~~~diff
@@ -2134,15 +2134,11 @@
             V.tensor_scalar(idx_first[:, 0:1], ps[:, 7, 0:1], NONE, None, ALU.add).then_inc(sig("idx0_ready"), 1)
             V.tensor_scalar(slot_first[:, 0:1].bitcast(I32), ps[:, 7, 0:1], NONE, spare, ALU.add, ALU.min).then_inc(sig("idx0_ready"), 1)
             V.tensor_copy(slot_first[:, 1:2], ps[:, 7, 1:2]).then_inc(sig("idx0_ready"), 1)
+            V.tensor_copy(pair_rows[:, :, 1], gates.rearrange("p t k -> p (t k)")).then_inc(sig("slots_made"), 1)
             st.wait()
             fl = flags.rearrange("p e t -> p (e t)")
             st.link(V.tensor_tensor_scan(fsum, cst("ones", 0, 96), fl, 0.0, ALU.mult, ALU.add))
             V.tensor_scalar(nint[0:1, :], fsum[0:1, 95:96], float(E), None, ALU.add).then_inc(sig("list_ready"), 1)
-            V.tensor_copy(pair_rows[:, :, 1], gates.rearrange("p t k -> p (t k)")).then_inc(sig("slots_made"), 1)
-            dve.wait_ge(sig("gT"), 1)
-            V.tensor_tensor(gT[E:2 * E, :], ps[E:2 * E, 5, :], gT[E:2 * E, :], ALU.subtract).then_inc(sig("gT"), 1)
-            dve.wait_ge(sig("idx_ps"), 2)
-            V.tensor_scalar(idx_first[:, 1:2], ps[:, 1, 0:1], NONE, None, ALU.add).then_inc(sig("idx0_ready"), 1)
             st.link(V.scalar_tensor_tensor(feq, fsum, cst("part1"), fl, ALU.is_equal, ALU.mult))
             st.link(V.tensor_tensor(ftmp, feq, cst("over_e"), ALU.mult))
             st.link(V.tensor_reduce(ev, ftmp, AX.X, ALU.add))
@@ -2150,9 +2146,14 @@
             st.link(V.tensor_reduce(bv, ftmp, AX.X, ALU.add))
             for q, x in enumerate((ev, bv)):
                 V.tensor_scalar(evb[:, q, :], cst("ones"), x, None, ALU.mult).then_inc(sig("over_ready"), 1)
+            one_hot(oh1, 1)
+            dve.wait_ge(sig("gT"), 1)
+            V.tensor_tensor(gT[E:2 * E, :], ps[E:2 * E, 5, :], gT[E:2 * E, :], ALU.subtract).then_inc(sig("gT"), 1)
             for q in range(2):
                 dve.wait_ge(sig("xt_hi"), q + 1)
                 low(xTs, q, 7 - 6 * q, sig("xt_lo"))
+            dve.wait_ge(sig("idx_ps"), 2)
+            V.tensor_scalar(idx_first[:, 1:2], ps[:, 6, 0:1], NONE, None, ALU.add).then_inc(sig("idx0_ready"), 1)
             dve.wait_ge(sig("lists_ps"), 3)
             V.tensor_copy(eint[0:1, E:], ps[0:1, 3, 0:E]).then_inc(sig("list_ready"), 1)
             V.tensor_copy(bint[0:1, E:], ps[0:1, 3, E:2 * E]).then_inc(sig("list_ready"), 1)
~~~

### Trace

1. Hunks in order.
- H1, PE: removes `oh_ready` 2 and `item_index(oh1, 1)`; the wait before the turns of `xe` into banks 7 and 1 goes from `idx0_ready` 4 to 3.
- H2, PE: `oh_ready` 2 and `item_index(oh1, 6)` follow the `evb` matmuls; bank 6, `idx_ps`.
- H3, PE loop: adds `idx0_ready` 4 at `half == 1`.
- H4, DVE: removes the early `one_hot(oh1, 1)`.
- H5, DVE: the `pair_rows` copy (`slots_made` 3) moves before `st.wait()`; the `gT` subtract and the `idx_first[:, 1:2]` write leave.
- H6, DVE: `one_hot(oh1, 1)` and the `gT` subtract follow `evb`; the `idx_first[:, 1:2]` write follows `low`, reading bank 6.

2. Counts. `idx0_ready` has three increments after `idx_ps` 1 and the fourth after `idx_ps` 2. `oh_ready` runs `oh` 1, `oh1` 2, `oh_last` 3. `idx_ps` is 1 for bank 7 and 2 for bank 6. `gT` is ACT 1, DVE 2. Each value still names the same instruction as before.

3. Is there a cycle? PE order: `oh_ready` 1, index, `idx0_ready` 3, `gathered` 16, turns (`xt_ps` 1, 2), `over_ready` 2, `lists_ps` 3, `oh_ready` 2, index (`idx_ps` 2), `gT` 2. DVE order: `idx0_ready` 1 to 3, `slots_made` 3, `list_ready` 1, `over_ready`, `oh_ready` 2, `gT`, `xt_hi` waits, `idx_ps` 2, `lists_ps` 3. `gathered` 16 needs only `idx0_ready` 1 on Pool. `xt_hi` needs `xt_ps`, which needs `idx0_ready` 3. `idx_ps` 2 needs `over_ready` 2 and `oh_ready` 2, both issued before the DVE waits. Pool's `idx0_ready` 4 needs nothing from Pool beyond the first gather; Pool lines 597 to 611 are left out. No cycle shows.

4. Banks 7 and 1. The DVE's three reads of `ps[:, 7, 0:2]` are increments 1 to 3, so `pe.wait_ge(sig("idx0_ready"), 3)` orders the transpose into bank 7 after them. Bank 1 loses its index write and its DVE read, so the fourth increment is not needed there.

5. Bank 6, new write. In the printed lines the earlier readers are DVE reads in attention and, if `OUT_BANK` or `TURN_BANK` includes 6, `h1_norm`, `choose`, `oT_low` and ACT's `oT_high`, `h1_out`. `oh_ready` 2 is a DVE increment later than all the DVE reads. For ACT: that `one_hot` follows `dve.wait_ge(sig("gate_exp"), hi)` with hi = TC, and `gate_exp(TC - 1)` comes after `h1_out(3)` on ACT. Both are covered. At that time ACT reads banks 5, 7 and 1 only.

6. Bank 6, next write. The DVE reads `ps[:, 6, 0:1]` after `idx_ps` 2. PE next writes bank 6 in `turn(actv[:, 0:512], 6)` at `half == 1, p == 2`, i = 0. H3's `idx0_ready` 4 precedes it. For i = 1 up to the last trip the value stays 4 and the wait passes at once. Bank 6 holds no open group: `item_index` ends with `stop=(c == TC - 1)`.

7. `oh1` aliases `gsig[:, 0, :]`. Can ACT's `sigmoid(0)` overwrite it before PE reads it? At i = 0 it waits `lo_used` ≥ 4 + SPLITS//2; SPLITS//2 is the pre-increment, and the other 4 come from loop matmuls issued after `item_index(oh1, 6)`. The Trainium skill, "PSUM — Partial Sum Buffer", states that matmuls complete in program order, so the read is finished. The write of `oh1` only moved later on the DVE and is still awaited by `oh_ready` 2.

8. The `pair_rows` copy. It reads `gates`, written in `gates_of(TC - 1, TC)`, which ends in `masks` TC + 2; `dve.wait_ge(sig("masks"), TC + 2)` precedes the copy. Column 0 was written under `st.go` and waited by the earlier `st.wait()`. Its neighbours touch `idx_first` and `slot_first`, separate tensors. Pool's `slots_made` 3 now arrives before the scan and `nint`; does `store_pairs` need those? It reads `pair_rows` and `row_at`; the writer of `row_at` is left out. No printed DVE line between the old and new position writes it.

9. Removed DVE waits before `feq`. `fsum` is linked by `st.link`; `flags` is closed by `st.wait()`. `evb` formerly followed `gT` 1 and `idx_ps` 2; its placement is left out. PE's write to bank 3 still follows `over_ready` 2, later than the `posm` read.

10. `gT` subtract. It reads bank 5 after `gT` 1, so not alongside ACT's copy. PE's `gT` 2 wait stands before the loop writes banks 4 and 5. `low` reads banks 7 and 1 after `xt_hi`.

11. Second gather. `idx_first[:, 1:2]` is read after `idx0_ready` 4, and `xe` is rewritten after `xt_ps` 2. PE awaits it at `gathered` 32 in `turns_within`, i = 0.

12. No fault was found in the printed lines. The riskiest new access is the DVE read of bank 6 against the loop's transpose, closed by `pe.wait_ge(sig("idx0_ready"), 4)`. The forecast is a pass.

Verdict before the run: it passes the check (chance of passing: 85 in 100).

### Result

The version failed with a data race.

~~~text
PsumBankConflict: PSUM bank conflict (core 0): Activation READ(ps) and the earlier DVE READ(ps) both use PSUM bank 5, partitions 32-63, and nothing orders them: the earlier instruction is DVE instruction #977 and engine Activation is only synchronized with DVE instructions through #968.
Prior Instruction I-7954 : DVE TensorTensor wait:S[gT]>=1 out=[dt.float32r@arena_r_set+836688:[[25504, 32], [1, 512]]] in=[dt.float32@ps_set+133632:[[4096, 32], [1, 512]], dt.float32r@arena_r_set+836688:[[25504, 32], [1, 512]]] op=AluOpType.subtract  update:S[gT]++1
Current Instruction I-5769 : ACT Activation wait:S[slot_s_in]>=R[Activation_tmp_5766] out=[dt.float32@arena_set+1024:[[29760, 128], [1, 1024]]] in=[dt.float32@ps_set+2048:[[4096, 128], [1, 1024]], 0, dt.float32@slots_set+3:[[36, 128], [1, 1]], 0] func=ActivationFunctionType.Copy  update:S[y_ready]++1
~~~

◆ ◆ ◆ ◆

WHAT YOU HAVE TO DO =
All that is wanted is an exact copy of the lines above from the one with "- H5, DVE: the" through the one with "3. Is there", with both ends included.

YOUR SOLUTION =
- H5, DVE: the `pair_rows` copy (`slots_made` 3) moves before `st.wait()`; the `gT` subtract and the `idx_first[:, 1:2]` write leave.
- H6, DVE: `one_hot(oh1, 1)` and the `gT` subtract follow `evb`; the `idx_first[:, 1:2]` write follows `low`, reading bank 6.

2. Counts. `idx0_ready` has three increments after `idx_ps` 1 and the fourth after `idx_ps` 2. `oh_ready` runs `oh` 1, `oh1` 2, `oh_last` 3. `idx_ps` is 1 for bank 7 and 2 for bank 6. `gT` is ACT 1, DVE 2. Each value still names the same instruction as before.

3. Is there a cycle? PE order: `oh_ready` 1, index, `idx0_ready` 3, `gathered` 16, turns (`xt_ps` 1, 2), `over_ready` 2, `lists_ps` 3, `oh_ready` 2, index (`idx_ps` 2), `gT` 2. DVE order: `idx0_ready` 1 to 3, `slots_made` 3, `list_ready` 1, `over_ready`, `oh_ready` 2, `gT`, `xt_hi` waits, `idx_ps` 2, `lists_ps` 3. `gathered` 16 needs only `idx0_ready` 1 on Pool. `xt_hi` needs `xt_ps`, which needs `idx0_ready` 3. `idx_ps` 2 needs `over_ready` 2 and `oh_ready` 2, both issued before the DVE waits. Pool's `idx0_ready` 4 needs nothing from Pool beyond the first gather; Pool lines 597 to 611 are left out. No cycle shows.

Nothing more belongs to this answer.